→ About this exercise: Search the records below for the word "block". Pull out each line that has it.

→ Records provided:
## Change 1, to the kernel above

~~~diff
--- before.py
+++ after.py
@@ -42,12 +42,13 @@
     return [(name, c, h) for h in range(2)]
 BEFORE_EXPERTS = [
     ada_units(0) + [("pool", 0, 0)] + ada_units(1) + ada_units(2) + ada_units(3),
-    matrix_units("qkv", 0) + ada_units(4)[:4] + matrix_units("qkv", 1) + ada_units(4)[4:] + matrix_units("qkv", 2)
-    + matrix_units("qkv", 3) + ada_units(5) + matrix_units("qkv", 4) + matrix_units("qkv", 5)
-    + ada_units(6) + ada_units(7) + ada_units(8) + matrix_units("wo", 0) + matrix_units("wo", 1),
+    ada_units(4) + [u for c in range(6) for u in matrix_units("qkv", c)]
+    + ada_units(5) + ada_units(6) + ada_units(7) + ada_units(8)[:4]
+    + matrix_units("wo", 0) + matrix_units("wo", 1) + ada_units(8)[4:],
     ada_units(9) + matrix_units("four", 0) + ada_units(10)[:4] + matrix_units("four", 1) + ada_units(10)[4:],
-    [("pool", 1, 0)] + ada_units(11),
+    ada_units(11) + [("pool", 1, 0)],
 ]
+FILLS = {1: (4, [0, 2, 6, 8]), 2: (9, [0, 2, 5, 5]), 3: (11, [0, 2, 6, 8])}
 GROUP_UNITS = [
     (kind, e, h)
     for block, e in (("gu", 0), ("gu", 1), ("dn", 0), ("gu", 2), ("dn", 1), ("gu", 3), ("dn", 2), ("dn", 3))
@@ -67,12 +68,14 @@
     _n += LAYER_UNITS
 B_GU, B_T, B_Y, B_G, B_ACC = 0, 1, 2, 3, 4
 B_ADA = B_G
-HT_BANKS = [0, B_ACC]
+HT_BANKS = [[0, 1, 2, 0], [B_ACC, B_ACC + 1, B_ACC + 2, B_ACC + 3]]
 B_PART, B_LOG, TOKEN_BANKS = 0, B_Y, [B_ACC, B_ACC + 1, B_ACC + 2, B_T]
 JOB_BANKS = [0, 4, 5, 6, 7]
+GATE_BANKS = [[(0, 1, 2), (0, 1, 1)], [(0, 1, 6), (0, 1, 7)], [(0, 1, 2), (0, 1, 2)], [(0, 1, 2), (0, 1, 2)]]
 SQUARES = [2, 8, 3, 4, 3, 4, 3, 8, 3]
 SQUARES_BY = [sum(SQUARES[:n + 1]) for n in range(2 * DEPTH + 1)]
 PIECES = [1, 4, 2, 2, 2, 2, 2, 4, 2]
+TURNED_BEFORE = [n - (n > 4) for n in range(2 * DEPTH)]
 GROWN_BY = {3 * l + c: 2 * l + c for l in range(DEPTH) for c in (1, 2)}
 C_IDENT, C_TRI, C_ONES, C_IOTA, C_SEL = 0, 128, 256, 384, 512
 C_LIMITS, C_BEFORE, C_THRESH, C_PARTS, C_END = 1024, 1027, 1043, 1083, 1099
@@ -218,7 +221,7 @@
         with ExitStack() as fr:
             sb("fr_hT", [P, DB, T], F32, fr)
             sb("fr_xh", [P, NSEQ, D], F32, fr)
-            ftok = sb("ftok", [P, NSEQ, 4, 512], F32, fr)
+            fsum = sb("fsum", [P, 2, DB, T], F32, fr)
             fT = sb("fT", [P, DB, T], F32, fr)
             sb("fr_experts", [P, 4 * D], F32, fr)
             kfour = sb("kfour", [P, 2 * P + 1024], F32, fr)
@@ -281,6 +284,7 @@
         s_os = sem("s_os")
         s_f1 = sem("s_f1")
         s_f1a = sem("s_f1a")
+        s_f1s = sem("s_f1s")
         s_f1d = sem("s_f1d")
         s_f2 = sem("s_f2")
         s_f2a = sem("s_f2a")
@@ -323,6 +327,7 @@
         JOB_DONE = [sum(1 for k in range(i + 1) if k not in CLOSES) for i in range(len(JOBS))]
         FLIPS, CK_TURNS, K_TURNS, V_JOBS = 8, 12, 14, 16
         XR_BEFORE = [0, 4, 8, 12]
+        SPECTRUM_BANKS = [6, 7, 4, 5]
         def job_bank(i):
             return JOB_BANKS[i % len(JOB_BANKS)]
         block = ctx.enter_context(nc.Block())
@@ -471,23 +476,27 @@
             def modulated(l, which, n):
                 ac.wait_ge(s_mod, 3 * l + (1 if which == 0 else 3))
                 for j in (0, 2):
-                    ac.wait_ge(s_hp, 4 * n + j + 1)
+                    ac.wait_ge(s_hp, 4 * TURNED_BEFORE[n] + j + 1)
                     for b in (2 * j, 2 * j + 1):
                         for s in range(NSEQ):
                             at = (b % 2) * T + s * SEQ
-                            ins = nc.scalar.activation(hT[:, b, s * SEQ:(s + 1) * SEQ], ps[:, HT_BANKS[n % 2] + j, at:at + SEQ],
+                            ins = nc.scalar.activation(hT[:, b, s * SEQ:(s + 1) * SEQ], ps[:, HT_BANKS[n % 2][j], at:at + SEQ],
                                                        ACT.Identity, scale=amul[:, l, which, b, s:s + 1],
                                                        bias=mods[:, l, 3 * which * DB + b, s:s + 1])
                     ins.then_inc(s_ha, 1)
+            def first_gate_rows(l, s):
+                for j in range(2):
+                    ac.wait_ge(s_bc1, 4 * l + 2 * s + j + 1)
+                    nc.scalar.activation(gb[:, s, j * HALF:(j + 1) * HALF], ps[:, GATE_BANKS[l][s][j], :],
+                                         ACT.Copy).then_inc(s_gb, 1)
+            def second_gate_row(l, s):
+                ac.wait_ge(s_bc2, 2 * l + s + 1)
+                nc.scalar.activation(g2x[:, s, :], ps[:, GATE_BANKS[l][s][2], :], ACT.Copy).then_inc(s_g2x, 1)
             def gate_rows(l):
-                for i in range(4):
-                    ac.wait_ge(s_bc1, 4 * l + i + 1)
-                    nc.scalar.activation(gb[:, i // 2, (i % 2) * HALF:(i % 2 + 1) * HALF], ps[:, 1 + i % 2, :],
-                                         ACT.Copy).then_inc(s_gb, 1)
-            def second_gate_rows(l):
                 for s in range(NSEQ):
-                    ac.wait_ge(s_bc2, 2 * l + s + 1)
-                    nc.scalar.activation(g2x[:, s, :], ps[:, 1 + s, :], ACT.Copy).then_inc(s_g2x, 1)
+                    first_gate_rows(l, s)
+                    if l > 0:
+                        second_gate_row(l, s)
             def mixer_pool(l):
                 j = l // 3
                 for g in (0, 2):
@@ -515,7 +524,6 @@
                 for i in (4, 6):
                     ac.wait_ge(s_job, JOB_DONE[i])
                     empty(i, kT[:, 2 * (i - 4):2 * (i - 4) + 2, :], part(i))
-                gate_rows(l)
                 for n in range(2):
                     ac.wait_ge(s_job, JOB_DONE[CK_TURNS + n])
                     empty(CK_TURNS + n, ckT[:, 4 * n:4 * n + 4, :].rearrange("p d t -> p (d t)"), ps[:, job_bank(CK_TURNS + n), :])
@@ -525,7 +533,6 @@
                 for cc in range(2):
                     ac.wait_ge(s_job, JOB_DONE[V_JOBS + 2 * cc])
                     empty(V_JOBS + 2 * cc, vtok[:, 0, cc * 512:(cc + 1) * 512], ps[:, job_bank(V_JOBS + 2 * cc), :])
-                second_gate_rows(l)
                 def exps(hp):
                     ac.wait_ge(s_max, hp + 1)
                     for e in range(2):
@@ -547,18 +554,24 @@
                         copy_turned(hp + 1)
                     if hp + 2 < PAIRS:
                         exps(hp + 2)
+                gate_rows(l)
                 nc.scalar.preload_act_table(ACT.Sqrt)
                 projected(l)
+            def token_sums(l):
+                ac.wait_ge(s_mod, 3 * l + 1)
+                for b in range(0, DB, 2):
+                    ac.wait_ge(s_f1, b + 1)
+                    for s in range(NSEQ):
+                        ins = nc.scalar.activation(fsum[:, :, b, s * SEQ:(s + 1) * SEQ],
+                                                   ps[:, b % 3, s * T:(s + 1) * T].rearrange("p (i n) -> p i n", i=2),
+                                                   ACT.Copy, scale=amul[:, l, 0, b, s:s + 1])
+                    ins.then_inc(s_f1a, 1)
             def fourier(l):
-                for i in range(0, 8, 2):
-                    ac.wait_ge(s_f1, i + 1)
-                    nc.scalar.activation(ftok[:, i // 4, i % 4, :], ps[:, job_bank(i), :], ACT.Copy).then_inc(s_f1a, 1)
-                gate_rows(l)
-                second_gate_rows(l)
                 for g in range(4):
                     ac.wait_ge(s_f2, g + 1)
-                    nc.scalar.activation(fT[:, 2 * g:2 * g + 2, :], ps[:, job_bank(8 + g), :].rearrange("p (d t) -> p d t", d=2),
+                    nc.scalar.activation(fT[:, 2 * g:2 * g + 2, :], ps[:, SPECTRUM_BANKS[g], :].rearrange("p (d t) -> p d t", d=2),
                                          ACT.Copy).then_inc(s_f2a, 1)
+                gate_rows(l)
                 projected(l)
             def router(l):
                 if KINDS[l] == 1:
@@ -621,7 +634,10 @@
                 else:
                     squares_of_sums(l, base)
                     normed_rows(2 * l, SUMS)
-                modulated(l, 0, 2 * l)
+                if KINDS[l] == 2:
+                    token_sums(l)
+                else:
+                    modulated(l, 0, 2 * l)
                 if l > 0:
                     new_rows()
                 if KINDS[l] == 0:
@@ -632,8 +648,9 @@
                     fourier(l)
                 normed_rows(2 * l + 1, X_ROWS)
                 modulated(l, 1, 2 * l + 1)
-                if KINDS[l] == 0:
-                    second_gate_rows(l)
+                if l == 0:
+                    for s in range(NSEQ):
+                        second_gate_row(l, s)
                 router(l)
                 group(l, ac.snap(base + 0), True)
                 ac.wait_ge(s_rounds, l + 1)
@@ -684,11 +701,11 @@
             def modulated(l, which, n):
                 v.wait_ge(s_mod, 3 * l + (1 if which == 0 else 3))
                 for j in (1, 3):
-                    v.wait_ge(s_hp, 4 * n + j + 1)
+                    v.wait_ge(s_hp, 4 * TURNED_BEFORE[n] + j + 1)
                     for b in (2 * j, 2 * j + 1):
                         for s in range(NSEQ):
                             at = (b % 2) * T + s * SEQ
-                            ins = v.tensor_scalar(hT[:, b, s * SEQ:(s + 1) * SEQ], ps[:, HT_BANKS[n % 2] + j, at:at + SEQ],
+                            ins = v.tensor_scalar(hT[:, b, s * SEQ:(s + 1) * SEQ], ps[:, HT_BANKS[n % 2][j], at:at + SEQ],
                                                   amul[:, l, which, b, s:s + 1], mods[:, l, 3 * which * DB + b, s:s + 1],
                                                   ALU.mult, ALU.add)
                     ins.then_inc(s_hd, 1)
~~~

→ Answer section:
     for block, e in (("gu", 0), ("gu", 1), ("dn", 0), ("gu", 2), ("dn", 1), ("gu", 3), ("dn", 2), ("dn", 3))
         block = ctx.enter_context(nc.Block())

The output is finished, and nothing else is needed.